START Data shown
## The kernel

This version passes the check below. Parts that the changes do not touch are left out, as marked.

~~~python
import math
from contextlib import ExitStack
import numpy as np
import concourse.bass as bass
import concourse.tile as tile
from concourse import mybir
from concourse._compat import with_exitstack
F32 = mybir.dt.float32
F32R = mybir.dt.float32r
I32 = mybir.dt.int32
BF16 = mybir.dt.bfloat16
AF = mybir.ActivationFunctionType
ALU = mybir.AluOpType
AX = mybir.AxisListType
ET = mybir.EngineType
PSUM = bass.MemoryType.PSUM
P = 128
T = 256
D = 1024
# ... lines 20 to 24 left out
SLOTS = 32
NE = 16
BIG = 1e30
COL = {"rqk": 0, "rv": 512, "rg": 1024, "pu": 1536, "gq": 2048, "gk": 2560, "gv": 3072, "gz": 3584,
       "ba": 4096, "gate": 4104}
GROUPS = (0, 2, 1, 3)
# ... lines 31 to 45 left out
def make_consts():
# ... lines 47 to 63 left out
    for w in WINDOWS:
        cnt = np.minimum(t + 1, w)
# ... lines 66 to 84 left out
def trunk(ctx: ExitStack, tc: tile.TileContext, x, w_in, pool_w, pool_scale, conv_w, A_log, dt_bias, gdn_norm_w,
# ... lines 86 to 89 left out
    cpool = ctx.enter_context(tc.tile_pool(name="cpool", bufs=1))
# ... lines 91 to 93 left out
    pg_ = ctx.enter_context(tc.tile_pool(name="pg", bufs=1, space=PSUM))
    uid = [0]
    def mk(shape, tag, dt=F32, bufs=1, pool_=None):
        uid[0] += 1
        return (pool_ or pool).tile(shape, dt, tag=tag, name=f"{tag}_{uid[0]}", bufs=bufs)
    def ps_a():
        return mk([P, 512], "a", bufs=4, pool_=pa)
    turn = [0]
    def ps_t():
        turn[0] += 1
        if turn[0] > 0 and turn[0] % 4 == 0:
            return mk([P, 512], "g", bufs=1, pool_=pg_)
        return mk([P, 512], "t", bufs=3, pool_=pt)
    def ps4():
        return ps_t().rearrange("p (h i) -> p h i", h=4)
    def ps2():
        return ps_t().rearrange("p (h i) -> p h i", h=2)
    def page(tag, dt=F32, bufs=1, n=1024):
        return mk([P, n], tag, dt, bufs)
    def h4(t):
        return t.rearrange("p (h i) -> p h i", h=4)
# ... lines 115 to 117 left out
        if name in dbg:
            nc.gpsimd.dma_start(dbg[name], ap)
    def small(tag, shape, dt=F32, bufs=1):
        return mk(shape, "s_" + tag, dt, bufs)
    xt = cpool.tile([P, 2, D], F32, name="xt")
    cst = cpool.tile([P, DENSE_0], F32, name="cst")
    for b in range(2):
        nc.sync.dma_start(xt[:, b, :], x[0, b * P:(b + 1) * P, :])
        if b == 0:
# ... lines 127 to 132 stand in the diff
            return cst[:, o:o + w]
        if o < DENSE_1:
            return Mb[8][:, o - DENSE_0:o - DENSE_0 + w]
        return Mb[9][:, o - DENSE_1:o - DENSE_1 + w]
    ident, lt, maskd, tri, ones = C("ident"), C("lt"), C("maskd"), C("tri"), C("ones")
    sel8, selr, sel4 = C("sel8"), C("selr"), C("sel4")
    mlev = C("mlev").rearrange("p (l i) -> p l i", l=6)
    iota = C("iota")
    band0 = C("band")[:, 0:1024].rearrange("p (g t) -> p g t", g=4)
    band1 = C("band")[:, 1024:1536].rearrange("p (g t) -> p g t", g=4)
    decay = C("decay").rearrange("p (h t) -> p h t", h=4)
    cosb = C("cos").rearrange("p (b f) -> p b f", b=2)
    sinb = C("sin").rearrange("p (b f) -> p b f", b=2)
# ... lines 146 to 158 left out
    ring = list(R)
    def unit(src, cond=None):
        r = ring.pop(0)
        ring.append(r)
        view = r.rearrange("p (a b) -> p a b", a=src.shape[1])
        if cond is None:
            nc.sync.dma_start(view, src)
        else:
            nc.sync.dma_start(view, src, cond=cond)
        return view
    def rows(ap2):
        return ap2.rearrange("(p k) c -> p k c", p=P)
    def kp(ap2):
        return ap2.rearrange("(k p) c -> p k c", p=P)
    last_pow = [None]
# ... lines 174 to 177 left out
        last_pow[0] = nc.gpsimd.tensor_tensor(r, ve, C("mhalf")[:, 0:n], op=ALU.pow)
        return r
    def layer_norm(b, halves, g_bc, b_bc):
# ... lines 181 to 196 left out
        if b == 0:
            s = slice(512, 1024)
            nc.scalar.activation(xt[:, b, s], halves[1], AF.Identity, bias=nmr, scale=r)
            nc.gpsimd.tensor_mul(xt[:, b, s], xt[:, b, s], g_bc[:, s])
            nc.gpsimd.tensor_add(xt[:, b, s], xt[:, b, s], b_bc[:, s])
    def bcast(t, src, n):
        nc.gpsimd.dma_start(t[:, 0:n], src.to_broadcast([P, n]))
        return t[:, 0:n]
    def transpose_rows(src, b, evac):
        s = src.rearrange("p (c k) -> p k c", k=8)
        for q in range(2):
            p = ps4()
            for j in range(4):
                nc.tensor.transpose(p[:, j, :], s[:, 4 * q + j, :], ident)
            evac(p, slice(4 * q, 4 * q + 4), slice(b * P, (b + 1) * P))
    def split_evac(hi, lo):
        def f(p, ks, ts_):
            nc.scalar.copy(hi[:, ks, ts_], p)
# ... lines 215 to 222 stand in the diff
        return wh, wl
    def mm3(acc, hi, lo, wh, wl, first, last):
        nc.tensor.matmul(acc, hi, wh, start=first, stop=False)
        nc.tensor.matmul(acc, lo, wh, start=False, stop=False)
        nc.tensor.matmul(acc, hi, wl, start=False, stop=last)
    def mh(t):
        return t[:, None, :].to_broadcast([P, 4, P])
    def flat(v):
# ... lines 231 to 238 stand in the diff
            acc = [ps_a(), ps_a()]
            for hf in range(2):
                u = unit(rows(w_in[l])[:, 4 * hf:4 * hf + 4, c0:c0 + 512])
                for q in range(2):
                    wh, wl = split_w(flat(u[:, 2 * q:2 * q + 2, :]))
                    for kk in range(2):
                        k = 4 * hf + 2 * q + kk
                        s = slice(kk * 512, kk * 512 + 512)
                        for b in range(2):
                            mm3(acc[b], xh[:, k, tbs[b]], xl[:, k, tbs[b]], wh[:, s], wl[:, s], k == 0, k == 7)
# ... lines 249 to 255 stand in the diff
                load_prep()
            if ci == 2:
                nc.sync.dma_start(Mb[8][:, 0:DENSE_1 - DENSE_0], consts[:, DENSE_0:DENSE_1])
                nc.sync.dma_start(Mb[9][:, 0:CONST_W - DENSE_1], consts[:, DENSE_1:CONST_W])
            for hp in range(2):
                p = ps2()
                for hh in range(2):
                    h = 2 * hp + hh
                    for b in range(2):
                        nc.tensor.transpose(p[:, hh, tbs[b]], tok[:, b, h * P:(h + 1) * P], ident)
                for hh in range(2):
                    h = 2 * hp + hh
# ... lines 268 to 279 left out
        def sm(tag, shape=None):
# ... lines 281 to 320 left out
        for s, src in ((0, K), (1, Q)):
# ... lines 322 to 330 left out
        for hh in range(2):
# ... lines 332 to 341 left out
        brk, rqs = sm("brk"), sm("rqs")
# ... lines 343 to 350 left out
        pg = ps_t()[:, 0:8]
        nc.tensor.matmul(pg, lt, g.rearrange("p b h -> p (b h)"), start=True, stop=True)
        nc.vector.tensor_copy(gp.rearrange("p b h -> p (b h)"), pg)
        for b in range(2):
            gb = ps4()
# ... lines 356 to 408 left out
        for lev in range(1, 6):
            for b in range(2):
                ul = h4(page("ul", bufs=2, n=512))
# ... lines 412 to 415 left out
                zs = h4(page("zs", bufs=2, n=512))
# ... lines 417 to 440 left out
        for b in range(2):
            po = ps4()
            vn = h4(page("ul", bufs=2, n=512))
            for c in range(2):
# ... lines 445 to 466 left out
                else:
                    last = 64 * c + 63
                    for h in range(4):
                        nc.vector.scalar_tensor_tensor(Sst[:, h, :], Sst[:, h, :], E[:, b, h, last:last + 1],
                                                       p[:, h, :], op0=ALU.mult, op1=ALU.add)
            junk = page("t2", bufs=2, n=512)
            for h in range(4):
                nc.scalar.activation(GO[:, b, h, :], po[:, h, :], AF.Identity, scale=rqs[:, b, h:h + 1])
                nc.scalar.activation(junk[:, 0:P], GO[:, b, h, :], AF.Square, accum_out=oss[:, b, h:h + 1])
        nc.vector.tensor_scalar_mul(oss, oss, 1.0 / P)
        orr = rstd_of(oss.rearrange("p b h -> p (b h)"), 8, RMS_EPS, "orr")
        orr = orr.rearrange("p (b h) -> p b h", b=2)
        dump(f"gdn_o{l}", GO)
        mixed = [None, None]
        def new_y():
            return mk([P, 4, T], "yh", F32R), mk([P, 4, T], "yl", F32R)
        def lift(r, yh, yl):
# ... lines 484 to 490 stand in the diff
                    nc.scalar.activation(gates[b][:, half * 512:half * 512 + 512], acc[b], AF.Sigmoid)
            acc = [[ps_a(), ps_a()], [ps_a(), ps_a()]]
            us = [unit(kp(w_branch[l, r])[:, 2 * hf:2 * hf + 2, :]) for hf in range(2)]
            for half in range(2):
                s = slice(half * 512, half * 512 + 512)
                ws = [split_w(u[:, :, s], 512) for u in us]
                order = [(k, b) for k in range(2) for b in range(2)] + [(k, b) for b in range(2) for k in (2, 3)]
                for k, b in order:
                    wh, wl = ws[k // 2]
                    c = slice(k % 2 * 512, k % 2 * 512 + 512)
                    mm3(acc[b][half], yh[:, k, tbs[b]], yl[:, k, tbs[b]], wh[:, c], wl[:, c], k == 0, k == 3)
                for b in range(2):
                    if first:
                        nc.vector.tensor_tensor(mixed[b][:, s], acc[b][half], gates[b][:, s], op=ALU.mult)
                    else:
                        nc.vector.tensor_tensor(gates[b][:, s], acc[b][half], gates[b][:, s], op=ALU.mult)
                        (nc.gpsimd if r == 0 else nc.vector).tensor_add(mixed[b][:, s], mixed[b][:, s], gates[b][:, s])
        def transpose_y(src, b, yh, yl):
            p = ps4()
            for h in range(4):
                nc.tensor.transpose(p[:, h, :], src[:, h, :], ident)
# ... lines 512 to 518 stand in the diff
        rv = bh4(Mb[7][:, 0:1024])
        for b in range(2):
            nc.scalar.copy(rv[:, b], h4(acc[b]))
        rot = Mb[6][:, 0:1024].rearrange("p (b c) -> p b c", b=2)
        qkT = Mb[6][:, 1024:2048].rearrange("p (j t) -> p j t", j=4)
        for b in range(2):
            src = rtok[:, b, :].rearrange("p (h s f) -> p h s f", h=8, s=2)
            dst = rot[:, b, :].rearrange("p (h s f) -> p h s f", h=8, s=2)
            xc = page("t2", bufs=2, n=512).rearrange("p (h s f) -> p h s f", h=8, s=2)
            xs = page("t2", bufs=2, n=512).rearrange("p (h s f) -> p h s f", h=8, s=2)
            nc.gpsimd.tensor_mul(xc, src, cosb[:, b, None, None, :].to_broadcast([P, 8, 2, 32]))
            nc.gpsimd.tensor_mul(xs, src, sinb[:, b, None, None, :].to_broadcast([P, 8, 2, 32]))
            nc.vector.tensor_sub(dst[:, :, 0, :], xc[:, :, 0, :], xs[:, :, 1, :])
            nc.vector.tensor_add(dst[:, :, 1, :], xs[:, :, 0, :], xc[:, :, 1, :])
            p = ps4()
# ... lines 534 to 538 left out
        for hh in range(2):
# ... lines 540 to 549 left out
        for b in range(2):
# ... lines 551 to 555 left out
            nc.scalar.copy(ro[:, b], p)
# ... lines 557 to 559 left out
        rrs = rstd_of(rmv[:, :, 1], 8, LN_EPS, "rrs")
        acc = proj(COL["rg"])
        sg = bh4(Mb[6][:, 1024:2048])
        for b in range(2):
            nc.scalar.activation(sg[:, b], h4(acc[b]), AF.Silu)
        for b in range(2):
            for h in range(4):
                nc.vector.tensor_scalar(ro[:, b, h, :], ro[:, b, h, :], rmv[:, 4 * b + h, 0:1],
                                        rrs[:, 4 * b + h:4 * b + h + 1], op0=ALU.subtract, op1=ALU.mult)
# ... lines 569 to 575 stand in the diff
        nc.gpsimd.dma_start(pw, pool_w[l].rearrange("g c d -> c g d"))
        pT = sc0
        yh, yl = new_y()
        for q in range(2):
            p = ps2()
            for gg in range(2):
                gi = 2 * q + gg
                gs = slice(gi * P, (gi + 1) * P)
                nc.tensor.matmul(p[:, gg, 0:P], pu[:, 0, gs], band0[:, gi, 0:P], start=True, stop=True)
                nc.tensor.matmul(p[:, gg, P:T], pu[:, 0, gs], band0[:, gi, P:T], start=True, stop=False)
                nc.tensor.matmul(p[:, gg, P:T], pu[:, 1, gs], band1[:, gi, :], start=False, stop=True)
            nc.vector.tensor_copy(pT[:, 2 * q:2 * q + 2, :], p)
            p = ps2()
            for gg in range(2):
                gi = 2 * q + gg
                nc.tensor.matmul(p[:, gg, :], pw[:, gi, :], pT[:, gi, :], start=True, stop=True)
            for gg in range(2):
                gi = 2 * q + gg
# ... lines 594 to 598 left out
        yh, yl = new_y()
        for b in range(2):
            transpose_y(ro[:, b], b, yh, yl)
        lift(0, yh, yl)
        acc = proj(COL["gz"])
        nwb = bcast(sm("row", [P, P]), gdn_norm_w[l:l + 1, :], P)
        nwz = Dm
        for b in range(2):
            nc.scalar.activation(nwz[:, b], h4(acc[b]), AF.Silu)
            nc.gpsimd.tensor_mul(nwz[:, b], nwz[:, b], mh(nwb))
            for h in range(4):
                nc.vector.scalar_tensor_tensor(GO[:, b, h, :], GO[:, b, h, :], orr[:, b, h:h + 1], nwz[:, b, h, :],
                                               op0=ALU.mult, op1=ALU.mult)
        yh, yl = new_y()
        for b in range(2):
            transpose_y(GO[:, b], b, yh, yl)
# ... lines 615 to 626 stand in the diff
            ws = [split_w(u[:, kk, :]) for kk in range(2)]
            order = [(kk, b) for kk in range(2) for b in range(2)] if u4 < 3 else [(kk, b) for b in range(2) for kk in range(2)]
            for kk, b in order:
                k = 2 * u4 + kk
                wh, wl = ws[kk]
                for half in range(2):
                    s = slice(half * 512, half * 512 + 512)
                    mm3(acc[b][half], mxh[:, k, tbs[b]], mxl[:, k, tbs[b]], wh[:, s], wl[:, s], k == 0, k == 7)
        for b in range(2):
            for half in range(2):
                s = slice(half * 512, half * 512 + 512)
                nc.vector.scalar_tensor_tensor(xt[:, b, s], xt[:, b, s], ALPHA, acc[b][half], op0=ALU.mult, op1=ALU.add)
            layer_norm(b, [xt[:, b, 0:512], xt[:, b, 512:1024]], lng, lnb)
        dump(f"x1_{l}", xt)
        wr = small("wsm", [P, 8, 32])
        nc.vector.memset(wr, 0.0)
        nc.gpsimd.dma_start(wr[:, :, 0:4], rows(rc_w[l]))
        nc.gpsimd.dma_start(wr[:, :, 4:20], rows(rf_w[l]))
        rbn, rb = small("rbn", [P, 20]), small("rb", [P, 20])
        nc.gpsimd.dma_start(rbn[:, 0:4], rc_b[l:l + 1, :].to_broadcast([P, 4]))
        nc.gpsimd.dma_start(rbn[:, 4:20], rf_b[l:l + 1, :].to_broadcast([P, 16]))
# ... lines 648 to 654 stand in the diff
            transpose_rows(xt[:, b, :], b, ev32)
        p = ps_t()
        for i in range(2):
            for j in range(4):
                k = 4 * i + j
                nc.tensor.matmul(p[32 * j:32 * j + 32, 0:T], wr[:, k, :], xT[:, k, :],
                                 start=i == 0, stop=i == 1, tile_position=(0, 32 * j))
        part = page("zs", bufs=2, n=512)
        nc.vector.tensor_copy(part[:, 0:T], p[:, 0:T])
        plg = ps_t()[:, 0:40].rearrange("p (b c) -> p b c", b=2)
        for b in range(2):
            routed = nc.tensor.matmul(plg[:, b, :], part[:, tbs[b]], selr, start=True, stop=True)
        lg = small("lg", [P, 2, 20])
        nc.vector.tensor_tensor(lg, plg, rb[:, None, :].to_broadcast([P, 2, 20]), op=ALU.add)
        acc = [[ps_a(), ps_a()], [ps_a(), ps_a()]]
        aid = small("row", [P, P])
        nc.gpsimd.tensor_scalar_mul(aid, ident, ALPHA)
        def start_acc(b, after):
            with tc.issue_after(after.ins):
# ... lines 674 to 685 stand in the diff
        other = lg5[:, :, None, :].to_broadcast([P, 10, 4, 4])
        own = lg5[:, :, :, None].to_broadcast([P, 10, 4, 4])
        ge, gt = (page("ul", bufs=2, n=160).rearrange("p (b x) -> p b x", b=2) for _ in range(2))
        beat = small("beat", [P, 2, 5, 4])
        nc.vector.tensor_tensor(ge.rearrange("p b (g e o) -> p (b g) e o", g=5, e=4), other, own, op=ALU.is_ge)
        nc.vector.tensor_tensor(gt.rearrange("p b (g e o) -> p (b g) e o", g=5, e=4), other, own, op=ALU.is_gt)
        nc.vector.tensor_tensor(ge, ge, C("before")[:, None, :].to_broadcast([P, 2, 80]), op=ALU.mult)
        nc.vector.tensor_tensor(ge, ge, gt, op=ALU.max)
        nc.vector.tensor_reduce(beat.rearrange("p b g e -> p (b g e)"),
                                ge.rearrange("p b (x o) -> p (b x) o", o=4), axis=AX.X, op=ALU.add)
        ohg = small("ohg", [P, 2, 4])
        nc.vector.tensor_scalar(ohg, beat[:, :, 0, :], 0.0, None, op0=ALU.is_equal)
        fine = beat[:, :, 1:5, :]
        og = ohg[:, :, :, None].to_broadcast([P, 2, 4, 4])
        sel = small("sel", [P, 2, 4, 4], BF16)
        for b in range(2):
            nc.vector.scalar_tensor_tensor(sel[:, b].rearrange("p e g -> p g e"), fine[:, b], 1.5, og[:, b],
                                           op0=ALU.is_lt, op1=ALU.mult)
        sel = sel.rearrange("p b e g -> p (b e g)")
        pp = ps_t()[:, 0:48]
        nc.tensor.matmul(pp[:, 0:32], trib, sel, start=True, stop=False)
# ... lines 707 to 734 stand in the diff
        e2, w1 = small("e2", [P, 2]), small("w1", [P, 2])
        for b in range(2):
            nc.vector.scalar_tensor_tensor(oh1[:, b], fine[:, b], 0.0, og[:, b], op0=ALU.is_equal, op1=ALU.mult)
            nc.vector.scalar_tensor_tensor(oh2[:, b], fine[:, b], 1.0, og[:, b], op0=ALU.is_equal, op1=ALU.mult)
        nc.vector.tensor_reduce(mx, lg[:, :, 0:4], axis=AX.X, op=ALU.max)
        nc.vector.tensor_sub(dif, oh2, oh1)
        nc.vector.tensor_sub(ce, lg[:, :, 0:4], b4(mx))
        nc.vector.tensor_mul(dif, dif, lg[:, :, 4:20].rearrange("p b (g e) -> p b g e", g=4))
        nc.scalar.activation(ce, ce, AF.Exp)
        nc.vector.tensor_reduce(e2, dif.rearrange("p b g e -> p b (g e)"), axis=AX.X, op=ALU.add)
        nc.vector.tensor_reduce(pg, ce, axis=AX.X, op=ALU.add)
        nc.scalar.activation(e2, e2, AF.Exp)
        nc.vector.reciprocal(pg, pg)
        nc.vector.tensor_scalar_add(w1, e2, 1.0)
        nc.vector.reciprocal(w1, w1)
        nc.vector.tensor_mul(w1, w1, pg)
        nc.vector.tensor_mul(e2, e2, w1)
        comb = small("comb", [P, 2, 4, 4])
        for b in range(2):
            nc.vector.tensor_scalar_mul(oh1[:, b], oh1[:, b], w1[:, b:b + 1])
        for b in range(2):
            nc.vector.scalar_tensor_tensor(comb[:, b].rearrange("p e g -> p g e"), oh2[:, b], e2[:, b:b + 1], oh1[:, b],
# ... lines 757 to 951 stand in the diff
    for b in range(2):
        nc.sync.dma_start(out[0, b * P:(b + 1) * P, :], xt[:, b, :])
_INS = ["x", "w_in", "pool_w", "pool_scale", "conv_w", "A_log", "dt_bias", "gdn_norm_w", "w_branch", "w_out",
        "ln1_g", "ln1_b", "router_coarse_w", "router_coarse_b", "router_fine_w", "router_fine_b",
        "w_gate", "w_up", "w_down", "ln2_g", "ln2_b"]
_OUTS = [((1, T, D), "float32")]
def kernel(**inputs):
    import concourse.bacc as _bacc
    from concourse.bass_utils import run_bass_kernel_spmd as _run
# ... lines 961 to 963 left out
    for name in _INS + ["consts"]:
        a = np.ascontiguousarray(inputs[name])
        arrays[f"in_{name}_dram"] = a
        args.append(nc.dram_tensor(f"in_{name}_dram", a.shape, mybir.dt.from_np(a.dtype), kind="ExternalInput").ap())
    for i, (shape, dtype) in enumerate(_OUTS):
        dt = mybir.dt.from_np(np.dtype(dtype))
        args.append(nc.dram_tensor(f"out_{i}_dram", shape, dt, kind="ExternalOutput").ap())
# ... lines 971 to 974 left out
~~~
END Data shown
Problem
Set down exactly the lines that begin the records and continue through the line bearing "import concourse.tile as tile"; include both ends.

Output below
## The kernel

This version passes the check below. Parts that the changes do not touch are left out, as marked.

~~~python
import math
from contextlib import ExitStack
import numpy as np
import concourse.bass as bass
import concourse.tile as tile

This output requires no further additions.